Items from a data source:
[Start of section]
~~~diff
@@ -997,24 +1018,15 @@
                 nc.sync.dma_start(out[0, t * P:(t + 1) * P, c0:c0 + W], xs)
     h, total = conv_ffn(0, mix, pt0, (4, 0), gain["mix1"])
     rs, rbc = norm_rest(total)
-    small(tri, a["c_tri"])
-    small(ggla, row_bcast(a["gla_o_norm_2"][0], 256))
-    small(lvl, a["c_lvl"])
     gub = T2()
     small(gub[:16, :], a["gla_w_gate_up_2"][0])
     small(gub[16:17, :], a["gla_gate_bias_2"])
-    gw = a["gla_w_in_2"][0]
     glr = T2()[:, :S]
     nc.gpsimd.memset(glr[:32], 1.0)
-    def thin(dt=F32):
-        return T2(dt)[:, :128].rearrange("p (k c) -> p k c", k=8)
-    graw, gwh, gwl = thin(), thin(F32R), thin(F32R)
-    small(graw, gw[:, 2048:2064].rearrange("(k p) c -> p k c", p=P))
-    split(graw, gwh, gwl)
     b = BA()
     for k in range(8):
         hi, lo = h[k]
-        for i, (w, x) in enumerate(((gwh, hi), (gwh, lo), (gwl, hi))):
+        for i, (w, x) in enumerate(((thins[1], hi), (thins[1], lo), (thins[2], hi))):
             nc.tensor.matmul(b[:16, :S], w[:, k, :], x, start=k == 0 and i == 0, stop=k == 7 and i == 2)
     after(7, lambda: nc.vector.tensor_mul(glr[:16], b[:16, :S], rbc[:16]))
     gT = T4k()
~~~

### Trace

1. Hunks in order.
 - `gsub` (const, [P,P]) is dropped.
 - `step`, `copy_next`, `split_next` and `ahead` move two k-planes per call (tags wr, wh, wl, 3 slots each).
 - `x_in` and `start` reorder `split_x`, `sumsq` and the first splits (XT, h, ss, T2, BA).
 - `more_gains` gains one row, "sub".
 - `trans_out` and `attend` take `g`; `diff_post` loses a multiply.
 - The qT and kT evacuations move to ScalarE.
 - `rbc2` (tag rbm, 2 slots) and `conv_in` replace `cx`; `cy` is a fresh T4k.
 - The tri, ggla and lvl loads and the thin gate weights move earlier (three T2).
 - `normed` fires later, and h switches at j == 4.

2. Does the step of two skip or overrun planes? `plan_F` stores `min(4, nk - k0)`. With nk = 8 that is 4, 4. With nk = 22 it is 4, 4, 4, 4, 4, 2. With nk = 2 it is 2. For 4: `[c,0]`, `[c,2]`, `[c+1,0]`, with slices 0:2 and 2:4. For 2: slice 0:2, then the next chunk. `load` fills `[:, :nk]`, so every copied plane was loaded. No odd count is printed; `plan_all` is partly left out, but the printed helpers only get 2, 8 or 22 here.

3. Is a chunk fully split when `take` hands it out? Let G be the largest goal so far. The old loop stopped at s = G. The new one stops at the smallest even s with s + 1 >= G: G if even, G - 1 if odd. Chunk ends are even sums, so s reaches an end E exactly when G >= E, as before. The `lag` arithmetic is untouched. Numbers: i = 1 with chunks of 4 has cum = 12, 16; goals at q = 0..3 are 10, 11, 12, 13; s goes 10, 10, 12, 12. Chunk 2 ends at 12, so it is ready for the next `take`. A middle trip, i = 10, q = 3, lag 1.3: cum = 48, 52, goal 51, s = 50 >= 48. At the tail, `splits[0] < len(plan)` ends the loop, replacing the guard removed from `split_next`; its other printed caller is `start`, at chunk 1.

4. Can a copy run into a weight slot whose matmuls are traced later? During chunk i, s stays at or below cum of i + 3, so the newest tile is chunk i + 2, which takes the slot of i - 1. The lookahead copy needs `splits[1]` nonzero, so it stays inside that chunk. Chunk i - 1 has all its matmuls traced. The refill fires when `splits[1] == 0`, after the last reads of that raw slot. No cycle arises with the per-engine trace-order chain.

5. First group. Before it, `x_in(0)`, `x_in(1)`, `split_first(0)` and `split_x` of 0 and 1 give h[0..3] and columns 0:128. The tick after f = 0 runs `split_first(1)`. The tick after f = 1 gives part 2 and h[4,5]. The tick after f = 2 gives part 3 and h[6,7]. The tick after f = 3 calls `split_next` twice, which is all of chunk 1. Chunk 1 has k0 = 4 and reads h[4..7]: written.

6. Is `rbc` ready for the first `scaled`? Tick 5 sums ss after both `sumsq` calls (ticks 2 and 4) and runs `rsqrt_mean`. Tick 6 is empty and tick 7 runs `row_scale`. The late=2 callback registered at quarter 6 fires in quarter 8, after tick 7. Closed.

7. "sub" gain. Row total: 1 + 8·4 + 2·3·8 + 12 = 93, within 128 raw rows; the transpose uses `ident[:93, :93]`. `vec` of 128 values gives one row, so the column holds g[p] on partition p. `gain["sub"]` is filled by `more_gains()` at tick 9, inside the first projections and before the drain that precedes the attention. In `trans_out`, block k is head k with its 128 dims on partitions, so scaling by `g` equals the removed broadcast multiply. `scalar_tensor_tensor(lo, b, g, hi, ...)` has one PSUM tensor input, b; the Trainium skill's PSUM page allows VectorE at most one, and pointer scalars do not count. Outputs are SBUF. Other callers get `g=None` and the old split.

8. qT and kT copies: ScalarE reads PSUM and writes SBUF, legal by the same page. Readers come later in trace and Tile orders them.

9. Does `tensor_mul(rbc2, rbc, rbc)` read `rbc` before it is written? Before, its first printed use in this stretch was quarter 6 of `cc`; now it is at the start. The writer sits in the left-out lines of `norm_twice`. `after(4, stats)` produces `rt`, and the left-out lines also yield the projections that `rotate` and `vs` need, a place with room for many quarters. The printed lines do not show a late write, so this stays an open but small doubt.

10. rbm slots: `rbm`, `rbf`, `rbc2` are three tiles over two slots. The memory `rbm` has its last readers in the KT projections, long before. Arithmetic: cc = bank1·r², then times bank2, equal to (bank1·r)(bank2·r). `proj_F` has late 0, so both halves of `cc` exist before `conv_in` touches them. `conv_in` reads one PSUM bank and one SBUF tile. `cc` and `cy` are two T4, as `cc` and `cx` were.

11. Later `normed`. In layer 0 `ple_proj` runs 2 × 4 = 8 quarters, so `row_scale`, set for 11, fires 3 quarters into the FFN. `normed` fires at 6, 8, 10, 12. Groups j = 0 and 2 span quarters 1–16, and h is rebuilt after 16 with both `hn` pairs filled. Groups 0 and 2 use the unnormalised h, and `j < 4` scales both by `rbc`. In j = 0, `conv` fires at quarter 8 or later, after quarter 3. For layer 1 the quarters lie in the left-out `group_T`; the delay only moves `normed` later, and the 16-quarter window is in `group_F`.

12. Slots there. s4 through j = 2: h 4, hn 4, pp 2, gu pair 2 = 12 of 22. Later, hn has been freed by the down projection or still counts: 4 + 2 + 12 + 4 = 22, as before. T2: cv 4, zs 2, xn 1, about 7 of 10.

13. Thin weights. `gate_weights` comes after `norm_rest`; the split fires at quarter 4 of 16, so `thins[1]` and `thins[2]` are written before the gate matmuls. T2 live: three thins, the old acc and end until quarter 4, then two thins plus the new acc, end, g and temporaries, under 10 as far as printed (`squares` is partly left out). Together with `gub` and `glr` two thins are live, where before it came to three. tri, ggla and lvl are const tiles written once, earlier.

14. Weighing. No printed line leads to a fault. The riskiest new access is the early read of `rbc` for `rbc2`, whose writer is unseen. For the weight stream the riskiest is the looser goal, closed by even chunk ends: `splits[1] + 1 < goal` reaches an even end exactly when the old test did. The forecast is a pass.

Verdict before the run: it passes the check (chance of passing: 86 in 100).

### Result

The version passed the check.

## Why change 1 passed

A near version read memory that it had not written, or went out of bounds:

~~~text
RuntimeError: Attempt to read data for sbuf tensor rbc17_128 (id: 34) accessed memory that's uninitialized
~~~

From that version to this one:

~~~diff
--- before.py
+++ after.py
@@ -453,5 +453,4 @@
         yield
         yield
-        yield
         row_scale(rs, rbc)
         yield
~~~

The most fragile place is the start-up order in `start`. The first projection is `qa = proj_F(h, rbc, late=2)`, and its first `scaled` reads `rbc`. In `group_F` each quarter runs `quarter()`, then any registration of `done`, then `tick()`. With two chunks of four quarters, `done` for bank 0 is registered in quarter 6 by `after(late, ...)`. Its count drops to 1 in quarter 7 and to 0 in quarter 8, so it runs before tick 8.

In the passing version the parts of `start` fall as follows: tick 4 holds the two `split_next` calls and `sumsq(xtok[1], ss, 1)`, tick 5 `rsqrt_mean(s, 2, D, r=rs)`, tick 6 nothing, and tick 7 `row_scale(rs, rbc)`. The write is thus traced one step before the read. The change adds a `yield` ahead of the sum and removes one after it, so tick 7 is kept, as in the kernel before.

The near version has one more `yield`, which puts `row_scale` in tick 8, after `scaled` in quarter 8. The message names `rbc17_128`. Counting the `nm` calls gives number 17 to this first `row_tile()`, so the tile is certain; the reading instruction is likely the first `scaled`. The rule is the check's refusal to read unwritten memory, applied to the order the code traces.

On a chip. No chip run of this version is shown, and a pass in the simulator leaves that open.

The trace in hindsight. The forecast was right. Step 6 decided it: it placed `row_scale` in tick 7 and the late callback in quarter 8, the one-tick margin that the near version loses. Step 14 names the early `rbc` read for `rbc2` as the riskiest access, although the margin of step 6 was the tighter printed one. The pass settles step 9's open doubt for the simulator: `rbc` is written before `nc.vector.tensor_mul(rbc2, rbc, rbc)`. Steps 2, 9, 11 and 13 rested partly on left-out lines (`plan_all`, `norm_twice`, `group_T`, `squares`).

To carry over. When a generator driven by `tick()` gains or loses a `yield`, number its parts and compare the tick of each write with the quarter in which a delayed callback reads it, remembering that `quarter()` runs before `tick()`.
[End of section]
▶ _TASK INSTRUCTIONS_
There is a line with "8. qT and kT" and a line with "but small doubt." above. Copy exactly those two lines and all lines between them, with nothing else.

▶ _EXERCISE RESULT_
8. qT and kT copies: ScalarE reads PSUM and writes SBUF, legal by the same page. Readers come later in trace and Tile orders them.

9. Does `tensor_mul(rbc2, rbc, rbc)` read `rbc` before it is written? Before, its first printed use in this stretch was quarter 6 of `cc`; now it is at the start. The writer sits in the left-out lines of `norm_twice`. `after(4, stats)` produces `rt`, and the left-out lines also yield the projections that `rotate` and `vs` need, a place with room for many quarters. The printed lines do not show a late write, so this stays an open but small doubt.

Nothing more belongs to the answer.